* Requirement: Please repeat the lines below exactly. Begin with the line containing "kernel once more.**" and go on through the line containing "268 to 271 us.".

* Information provided:
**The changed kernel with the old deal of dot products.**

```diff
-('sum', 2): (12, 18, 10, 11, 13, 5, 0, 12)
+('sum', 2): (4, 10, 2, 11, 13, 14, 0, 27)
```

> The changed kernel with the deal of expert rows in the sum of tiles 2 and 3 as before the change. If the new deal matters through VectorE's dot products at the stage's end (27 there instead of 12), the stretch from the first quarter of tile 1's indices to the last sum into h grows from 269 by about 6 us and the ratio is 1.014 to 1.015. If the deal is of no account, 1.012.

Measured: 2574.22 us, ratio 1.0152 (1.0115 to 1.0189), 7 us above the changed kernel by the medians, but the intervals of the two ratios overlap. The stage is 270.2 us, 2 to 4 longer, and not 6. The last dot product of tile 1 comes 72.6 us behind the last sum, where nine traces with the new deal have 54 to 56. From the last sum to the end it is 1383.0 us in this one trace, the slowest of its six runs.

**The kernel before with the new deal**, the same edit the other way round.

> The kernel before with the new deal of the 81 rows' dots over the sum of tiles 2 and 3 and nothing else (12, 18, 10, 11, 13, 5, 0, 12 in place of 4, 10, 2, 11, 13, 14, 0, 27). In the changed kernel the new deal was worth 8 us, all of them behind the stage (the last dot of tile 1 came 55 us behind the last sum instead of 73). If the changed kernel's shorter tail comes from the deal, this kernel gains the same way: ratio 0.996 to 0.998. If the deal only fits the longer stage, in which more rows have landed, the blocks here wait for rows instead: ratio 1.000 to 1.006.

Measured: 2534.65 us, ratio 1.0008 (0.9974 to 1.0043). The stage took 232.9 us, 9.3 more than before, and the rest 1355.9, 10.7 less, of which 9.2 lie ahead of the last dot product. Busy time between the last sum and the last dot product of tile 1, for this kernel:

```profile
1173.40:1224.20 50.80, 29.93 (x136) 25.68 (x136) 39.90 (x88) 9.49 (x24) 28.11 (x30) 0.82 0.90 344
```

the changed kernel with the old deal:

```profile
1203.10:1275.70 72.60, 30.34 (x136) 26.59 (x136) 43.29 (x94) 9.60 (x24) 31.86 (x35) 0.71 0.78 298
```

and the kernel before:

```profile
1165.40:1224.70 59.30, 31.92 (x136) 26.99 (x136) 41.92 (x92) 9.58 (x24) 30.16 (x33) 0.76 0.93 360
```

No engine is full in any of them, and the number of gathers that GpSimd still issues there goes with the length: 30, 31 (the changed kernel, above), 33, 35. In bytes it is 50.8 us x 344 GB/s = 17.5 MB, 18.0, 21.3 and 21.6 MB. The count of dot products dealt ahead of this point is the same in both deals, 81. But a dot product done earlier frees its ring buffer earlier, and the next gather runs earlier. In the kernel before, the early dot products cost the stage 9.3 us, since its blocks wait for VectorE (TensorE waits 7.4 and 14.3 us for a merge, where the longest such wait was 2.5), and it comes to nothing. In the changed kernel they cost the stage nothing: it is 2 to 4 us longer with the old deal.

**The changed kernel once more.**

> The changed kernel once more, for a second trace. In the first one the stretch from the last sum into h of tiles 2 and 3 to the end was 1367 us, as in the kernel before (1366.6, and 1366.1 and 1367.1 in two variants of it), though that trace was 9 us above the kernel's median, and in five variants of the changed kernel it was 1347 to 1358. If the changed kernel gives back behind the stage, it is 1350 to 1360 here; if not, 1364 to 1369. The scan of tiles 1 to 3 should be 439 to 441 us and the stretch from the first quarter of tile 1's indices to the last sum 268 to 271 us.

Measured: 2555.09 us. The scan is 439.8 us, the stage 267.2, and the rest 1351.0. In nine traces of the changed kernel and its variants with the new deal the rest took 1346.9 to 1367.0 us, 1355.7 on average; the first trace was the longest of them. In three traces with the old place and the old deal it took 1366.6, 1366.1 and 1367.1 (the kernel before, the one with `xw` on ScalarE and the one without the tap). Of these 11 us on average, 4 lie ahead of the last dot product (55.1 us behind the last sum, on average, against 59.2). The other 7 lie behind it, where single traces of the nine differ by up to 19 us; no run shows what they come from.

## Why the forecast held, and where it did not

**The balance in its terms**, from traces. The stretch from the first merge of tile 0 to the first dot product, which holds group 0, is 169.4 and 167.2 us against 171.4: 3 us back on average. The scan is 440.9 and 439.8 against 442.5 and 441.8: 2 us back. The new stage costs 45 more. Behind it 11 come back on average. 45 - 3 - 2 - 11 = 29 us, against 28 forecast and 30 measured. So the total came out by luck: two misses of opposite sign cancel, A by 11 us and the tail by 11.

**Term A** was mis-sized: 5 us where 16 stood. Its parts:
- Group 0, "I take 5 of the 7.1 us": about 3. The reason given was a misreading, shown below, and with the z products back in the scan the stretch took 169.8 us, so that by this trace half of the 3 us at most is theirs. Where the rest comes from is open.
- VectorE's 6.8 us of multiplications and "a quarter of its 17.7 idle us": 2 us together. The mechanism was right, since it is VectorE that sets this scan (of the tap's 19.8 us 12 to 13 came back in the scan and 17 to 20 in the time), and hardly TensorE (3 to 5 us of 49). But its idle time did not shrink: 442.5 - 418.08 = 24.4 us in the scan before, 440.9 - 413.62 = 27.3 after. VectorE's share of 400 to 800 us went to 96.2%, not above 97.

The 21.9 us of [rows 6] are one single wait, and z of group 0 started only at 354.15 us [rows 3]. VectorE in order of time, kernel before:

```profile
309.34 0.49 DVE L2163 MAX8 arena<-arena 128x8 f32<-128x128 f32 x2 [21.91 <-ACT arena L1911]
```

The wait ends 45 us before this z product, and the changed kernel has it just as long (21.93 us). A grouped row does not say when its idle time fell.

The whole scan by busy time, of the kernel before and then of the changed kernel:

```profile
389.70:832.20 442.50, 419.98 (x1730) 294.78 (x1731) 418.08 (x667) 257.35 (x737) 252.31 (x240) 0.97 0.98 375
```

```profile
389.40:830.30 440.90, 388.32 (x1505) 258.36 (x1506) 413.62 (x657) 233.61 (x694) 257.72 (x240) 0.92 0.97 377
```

* Expected output:
**The changed kernel once more.**

> The changed kernel once more, for a second trace. In the first one the stretch from the last sum into h of tiles 2 and 3 to the end was 1367 us, as in the kernel before (1366.6, and 1366.1 and 1367.1 in two variants of it), though that trace was 9 us above the kernel's median, and in five variants of the changed kernel it was 1347 to 1358. If the changed kernel gives back behind the stage, it is 1350 to 1360 here; if not, 1364 to 1369. The scan of tiles 1 to 3 should be 439 to 441 us and the stretch from the first quarter of tile 1's indices to the last sum 268 to 271 us.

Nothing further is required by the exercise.